Your task: Below are the entries to retype; reproduce each one exactly.

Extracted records
---

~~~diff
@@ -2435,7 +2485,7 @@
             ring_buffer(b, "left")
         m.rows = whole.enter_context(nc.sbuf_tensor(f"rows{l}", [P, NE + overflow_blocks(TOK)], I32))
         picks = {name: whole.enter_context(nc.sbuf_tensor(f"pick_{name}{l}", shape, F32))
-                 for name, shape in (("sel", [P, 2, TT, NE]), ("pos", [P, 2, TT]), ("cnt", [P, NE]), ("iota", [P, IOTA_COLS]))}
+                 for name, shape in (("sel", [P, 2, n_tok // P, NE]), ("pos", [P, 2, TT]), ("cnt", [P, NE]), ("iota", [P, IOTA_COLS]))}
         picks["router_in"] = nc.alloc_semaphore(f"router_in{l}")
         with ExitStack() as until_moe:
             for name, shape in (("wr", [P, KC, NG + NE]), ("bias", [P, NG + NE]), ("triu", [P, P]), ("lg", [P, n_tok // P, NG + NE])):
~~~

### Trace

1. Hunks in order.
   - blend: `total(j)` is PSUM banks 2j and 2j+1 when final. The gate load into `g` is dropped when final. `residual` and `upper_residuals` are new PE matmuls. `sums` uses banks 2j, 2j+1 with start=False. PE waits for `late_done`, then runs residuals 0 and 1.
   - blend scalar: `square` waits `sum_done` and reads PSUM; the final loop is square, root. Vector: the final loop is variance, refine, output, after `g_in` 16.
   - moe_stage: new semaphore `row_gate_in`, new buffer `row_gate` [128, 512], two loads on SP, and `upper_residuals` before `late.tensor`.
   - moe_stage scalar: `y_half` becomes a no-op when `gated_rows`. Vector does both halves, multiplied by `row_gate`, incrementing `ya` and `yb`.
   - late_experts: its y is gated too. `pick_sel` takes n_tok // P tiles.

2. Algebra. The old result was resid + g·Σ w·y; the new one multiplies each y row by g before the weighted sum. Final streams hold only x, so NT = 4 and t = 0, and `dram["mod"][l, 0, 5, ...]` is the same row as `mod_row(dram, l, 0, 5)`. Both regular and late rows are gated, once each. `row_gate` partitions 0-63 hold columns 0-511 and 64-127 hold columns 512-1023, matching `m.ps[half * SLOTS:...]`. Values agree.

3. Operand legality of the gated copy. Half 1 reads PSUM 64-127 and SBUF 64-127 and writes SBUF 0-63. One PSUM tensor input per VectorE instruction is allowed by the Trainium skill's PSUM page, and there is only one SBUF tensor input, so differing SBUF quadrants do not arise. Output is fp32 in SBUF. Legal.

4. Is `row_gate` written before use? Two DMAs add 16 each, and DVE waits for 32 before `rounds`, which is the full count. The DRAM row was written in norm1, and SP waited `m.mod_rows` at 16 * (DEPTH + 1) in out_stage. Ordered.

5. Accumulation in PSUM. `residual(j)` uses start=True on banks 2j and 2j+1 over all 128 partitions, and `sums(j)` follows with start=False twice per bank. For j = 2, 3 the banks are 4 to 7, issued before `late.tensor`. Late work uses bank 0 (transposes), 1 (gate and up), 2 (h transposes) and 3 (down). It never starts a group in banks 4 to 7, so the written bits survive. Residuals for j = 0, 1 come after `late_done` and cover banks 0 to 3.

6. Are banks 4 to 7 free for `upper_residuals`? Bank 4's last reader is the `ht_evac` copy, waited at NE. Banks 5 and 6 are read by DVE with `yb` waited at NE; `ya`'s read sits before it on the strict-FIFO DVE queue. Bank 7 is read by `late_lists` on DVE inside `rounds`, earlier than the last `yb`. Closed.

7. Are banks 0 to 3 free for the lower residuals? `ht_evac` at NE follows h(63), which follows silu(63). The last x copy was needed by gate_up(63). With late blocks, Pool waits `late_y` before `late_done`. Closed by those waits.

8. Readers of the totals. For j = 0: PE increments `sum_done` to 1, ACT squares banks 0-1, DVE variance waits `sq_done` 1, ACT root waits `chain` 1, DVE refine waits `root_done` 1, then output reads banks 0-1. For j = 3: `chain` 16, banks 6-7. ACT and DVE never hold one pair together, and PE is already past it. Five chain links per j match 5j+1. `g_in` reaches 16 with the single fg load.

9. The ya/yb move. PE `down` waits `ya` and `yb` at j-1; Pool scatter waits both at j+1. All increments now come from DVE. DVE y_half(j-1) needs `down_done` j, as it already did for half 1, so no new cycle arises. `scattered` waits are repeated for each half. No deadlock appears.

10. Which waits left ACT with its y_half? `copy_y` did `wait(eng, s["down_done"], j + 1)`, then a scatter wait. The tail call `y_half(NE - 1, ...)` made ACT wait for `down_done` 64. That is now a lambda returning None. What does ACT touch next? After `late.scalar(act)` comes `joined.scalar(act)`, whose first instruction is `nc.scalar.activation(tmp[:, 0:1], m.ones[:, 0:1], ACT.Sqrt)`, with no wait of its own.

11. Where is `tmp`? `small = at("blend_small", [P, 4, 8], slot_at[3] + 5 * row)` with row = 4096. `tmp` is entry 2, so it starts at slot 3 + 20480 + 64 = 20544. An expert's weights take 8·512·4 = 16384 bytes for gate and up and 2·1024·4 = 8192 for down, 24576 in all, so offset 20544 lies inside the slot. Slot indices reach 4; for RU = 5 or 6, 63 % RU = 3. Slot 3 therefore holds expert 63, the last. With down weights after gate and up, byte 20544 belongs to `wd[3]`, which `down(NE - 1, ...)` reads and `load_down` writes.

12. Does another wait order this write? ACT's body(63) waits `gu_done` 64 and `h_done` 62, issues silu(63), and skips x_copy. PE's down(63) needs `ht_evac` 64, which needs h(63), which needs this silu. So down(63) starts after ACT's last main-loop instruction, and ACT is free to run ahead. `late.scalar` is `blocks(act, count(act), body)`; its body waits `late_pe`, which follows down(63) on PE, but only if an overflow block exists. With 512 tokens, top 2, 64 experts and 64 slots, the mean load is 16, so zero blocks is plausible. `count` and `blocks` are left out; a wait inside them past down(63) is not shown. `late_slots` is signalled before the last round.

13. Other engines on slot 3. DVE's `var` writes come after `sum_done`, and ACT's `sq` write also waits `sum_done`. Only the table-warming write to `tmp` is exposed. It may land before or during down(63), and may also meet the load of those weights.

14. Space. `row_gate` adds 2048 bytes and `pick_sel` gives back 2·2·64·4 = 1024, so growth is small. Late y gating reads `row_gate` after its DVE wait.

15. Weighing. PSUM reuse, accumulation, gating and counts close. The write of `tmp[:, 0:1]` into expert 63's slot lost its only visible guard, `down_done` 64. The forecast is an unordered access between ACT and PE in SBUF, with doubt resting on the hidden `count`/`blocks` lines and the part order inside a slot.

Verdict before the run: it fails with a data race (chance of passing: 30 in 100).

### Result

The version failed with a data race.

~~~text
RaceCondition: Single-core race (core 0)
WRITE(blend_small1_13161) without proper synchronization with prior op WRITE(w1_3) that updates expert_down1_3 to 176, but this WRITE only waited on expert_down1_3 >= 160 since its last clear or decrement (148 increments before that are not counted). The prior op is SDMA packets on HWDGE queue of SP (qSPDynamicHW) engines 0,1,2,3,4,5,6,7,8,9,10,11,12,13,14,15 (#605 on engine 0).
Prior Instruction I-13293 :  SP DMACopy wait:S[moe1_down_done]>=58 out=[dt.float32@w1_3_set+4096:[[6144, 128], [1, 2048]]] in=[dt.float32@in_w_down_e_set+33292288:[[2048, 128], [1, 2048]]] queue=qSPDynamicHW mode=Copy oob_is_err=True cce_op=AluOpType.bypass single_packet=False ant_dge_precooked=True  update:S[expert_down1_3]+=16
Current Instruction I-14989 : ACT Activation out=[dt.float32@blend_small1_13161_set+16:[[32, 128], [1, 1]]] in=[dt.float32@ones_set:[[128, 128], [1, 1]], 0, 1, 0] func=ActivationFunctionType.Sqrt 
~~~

---

Solution to this problem:
~~~diff
@@ -2435,7 +2485,7 @@
             ring_buffer(b, "left")
         m.rows = whole.enter_context(nc.sbuf_tensor(f"rows{l}", [P, NE + overflow_blocks(TOK)], I32))
         picks = {name: whole.enter_context(nc.sbuf_tensor(f"pick_{name}{l}", shape, F32))
-                 for name, shape in (("sel", [P, 2, TT, NE]), ("pos", [P, 2, TT]), ("cnt", [P, NE]), ("iota", [P, IOTA_COLS]))}
+                 for name, shape in (("sel", [P, 2, n_tok // P, NE]), ("pos", [P, 2, TT]), ("cnt", [P, NE]), ("iota", [P, IOTA_COLS]))}
         picks["router_in"] = nc.alloc_semaphore(f"router_in{l}")
         with ExitStack() as until_moe:
             for name, shape in (("wr", [P, KC, NG + NE]), ("bias", [P, NG + NE]), ("triu", [P, P]), ("lg", [P, n_tok // P, NG + NE])):
~~~

### Trace

1. Hunks in order.
   - blend: `total(j)` is PSUM banks 2j and 2j+1 when final. The gate load into `g` is dropped when final. `residual` and `upper_residuals` are new PE matmuls. `sums` uses banks 2j, 2j+1 with start=False. PE waits for `late_done`, then runs residuals 0 and 1.
   - blend scalar: `square` waits `sum_done` and reads PSUM; the final loop is square, root. Vector: the final loop is variance, refine, output, after `g_in` 16.
   - moe_stage: new semaphore `row_gate_in`, new buffer `row_gate` [128, 512], two loads on SP, and `upper_residuals` before `late.tensor`.
   - moe_stage scalar: `y_half` becomes a no-op when `gated_rows`. Vector does both halves, multiplied by `row_gate`, incrementing `ya` and `yb`.
   - late_experts: its y is gated too. `pick_sel` takes n_tok // P tiles.

2. Algebra. The old result was resid + g·Σ w·y; the new one multiplies each y row by g before the weighted sum. Final streams hold only x, so NT = 4 and t = 0, and `dram["mod"][l, 0, 5, ...]` is the same row as `mod_row(dram, l, 0, 5)`. Both regular and late rows are gated, once each. `row_gate` partitions 0-63 hold columns 0-511 and 64-127 hold columns 512-1023, matching `m.ps[half * SLOTS:...]`. Values agree.

3. Operand legality of the gated copy. Half 1 reads PSUM 64-127 and SBUF 64-127 and writes SBUF 0-63. One PSUM tensor input per VectorE instruction is allowed by the Trainium skill's PSUM page, and there is only one SBUF tensor input, so differing SBUF quadrants do not arise. Output is fp32 in SBUF. Legal.

4. Is `row_gate` written before use? Two DMAs add 16 each, and DVE waits for 32 before `rounds`, which is the full count. The DRAM row was written in norm1, and SP waited `m.mod_rows` at 16 * (DEPTH + 1) in out_stage. Ordered.

5. Accumulation in PSUM. `residual(j)` uses start=True on banks 2j and 2j+1 over all 128 partitions, and `sums(j)` follows with start=False twice per bank. For j = 2, 3 the banks are 4 to 7, issued before `late.tensor`. Late work uses bank 0 (transposes), 1 (gate and up), 2 (h transposes) and 3 (down). It never starts a group in banks 4 to 7, so the written bits survive. Residuals for j = 0, 1 come after `late_done` and cover banks 0 to 3.

6. Are banks 4 to 7 free for `upper_residuals`? Bank 4's last reader is the `ht_evac` copy, waited at NE. Banks 5 and 6 are read by DVE with `yb` waited at NE; `ya`'s read sits before it on the strict-FIFO DVE queue. Bank 7 is read by `late_lists` on DVE inside `rounds`, earlier than the last `yb`. Closed.

7. Are banks 0 to 3 free for the lower residuals? `ht_evac` at NE follows h(63), which follows silu(63). The last x copy was needed by gate_up(63). With late blocks, Pool waits `late_y` before `late_done`. Closed by those waits.

8. Readers of the totals. For j = 0: PE increments `sum_done` to 1, ACT squares banks 0-1, DVE variance waits `sq_done` 1, ACT root waits `chain` 1, DVE refine waits `root_done` 1, then output reads banks 0-1. For j = 3: `chain` 16, banks 6-7. ACT and DVE never hold one pair together, and PE is already past it. Five chain links per j match 5j+1. `g_in` reaches 16 with the single fg load.

9. The ya/yb move. PE `down` waits `ya` and `yb` at j-1; Pool scatter waits both at j+1. All increments now come from DVE. DVE y_half(j-1) needs `down_done` j, as it already did for half 1, so no new cycle arises. `scattered` waits are repeated for each half. No deadlock appears.

10. Which waits left ACT with its y_half? `copy_y` did `wait(eng, s["down_done"], j + 1)`, then a scatter wait. The tail call `y_half(NE - 1, ...)` made ACT wait for `down_done` 64. That is now a lambda returning None. What does ACT touch next? After `late.scalar(act)` comes `joined.scalar(act)`, whose first instruction is `nc.scalar.activation(tmp[:, 0:1], m.ones[:, 0:1], ACT.Sqrt)`, with no wait of its own.

11. Where is `tmp`? `small = at("blend_small", [P, 4, 8], slot_at[3] + 5 * row)` with row = 4096. `tmp` is entry 2, so it starts at slot 3 + 20480 + 64 = 20544. An expert's weights take 8·512·4 = 16384 bytes for gate and up and 2·1024·4 = 8192 for down, 24576 in all, so offset 20544 lies inside the slot. Slot indices reach 4; for RU = 5 or 6, 63 % RU = 3. Slot 3 therefore holds expert 63, the last. With down weights after gate and up, byte 20544 belongs to `wd[3]`, which `down(NE - 1, ...)` reads and `load_down` writes.

12. Does another wait order this write? ACT's body(63) waits `gu_done` 64 and `h_done` 62, issues silu(63), and skips x_copy. PE's down(63) needs `ht_evac` 64, which needs h(63), which needs this silu. So down(63) starts after ACT's last main-loop instruction, and ACT is free to run ahead. `late.scalar` is `blocks(act, count(act), body)`; its body waits `late_pe`, which follows down(63) on PE, but only if an overflow block exists. With 512 tokens, top 2, 64 experts and 64 slots, the mean load is 16, so zero blocks is plausible. `count` and `blocks` are left out; a wait inside them past down(63) is not shown. `late_slots` is signalled before the last round.

13. Other engines on slot 3. DVE's `var` writes come after `sum_done`, and ACT's `sq` write also waits `sum_done`. Only the table-warming write to `tmp` is exposed. It may land before or during down(63), and may also meet the load of those weights.

14. Space. `row_gate` adds 2048 bytes and `pick_sel` gives back 2·2·64·4 = 1024, so growth is small. Late y gating reads `row_gate` after its DVE wait.

15. Weighing. PSUM reuse, accumulation, gating and counts close. The write of `tmp[:, 0:1]` into expert 63's slot lost its only visible guard, `down_done` 64. The forecast is an unordered access between ACT and PE in SBUF, with doubt resting on the hidden `count`/`blocks` lines and the part order inside a slot.

Verdict before the run: it fails with a data race (chance of passing: 30 in 100).

### Result

The version failed with a data race.

~~~text
RaceCondition: Single-core race (core 0)
WRITE(blend_small1_13161) without proper synchronization with prior op WRITE(w1_3) that updates expert_down1_3 to 176, but this WRITE only waited on expert_down1_3 >= 160 since its last clear or decrement (148 increments before that are not counted). The prior op is SDMA packets on HWDGE queue of SP (qSPDynamicHW) engines 0,1,2,3,4,5,6,7,8,9,10,11,12,13,14,15 (#605 on engine 0).
Prior Instruction I-13293 :  SP DMACopy wait:S[moe1_down_done]>=58 out=[dt.float32@w1_3_set+4096:[[6144, 128], [1, 2048]]] in=[dt.float32@in_w_down_e_set+33292288:[[2048, 128], [1, 2048]]] queue=qSPDynamicHW mode=Copy oob_is_err=True cce_op=AluOpType.bypass single_packet=False ant_dge_precooked=True  update:S[expert_down1_3]+=16
Current Instruction I-14989 : ACT Activation out=[dt.float32@blend_small1_13161_set+16:[[32, 128], [1, 1]]] in=[dt.float32@ones_set:[[128, 128], [1, 1]], 0, 1, 0] func=ActivationFunctionType.Sqrt 
~~~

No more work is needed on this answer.